→ Task details
Could you copy every line in the listing below that has the word "into"?
··· Records shown ···
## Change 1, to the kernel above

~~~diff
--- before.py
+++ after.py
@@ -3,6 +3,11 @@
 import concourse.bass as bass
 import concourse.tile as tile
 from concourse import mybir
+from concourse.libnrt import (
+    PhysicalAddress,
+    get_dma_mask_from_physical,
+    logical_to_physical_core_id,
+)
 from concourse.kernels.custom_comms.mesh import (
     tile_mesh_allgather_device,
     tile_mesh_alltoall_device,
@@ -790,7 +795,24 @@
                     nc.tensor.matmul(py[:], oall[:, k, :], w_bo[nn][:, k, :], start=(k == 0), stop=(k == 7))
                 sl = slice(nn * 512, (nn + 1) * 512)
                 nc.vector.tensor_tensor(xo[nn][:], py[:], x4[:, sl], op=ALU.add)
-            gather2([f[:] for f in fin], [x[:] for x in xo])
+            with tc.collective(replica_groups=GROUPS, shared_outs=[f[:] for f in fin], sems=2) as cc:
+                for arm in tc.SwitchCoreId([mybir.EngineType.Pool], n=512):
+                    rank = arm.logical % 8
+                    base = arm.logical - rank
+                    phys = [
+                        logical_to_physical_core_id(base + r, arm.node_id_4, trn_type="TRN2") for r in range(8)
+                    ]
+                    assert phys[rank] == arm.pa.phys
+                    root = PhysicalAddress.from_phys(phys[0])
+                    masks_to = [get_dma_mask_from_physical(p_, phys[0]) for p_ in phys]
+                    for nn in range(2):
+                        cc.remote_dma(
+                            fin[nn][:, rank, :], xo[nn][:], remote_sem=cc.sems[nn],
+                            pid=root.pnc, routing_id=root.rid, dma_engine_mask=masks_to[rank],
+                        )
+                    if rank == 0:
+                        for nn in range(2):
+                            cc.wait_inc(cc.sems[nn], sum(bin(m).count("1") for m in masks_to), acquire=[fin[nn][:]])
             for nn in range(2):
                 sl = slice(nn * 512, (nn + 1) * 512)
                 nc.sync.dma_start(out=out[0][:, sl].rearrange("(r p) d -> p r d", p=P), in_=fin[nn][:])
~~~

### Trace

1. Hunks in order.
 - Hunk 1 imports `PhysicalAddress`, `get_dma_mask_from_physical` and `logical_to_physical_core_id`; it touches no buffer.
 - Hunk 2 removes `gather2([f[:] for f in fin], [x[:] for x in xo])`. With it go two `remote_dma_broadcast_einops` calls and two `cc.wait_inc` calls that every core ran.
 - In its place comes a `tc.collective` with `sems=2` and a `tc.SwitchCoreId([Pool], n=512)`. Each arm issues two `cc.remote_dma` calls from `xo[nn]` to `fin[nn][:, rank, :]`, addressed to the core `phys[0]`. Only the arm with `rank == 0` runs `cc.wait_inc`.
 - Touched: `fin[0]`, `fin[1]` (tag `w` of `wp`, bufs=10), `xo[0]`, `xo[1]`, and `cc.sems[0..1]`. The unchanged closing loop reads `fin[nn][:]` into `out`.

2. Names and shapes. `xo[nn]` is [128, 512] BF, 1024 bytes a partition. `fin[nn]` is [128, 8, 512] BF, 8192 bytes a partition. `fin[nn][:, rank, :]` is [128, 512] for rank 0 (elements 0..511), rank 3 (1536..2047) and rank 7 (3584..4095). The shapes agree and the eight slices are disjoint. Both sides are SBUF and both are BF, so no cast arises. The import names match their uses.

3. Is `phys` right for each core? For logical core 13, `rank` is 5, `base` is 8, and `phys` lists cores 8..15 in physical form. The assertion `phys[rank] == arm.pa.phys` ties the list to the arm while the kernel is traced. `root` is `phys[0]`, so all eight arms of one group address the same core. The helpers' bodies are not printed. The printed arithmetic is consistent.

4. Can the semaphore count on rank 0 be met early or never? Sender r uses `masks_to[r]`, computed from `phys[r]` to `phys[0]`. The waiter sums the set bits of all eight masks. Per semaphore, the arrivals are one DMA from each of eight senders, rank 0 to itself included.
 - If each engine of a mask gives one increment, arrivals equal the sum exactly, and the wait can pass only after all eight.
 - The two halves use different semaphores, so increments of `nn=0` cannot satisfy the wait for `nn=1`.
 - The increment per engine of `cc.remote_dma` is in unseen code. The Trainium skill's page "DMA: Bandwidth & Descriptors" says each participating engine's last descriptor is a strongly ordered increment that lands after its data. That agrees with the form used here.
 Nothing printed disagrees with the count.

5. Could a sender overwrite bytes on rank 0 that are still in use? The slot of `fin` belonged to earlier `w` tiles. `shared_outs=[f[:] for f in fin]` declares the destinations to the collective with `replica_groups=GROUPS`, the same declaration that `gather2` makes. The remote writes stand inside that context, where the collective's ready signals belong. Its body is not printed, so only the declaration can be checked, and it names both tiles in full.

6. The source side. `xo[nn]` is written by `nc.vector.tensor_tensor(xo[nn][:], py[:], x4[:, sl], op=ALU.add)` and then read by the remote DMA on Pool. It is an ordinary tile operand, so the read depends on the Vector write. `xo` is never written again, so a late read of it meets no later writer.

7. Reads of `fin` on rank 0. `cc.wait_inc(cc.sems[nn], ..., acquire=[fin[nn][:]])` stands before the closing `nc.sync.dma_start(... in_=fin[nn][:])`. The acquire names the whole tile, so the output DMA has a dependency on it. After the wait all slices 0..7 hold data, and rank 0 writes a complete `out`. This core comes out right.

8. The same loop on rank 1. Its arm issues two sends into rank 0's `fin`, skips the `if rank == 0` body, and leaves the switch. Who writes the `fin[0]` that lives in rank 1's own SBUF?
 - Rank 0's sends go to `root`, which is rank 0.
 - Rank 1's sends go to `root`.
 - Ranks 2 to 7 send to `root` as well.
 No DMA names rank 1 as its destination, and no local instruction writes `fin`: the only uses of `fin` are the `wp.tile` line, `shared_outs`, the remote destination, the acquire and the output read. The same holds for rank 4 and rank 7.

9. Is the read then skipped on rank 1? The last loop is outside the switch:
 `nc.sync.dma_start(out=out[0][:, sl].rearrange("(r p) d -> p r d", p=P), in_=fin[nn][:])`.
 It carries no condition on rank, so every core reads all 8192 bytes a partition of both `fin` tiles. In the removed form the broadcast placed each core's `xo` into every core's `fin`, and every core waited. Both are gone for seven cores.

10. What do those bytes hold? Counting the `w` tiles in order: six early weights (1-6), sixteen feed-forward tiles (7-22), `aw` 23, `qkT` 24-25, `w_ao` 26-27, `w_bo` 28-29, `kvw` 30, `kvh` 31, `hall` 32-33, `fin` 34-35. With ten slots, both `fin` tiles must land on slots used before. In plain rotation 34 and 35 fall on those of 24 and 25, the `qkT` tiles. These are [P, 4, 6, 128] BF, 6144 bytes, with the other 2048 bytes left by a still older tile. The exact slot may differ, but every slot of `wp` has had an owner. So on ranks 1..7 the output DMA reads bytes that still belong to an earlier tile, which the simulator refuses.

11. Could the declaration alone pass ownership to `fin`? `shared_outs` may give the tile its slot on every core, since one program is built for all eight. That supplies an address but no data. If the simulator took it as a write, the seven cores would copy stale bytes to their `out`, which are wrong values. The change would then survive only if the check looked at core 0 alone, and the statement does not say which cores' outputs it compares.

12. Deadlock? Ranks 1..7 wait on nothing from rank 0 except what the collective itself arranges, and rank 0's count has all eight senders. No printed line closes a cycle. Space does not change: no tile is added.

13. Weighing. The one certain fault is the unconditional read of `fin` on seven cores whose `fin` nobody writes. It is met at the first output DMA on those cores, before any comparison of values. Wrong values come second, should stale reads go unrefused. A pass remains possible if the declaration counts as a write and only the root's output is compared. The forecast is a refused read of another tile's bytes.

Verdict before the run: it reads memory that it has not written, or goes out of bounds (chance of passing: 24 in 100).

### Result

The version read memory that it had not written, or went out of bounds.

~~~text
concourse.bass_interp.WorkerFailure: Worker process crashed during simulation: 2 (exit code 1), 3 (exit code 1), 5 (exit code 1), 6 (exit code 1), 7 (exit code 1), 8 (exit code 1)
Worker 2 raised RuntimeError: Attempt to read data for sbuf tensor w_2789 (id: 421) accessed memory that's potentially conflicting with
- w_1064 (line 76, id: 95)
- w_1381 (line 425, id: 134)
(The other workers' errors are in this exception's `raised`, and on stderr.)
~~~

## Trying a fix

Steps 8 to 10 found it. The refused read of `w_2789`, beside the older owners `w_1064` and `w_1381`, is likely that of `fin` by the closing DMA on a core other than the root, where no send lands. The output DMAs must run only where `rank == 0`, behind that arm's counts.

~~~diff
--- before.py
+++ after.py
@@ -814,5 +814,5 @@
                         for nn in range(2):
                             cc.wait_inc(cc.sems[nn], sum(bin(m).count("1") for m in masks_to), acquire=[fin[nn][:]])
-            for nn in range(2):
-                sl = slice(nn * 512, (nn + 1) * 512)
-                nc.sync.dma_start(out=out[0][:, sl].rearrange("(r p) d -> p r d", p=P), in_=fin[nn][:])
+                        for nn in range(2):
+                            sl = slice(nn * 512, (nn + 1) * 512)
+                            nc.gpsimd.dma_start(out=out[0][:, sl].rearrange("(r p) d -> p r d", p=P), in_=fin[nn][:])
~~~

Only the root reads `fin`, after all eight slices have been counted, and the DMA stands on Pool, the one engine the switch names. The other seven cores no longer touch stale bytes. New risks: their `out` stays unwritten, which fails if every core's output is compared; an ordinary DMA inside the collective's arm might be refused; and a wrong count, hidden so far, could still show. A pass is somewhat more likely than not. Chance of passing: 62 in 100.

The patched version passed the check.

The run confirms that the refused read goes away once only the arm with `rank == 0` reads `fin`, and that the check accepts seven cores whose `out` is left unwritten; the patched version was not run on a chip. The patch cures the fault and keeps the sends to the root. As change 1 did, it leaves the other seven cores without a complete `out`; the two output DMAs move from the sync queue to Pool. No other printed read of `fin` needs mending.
···
→ Written solution
 - Touched: `fin[0]`, `fin[1]` (tag `w` of `wp`, bufs=10), `xo[0]`, `xo[1]`, and `cc.sems[0..1]`. The unchanged closing loop reads `fin[nn][:]` into `out`.
8. The same loop on rank 1. Its arm issues two sends into rank 0's `fin`, skips the `if rank == 0` body, and leaves the switch. Who writes the `fin[0]` that lives in rank 1's own SBUF?
 It carries no condition on rank, so every core reads all 8192 bytes a partition of both `fin` tiles. In the removed form the broadcast placed each core's `xo` into every core's `fin`, and every core waited. Both are gone for seven cores.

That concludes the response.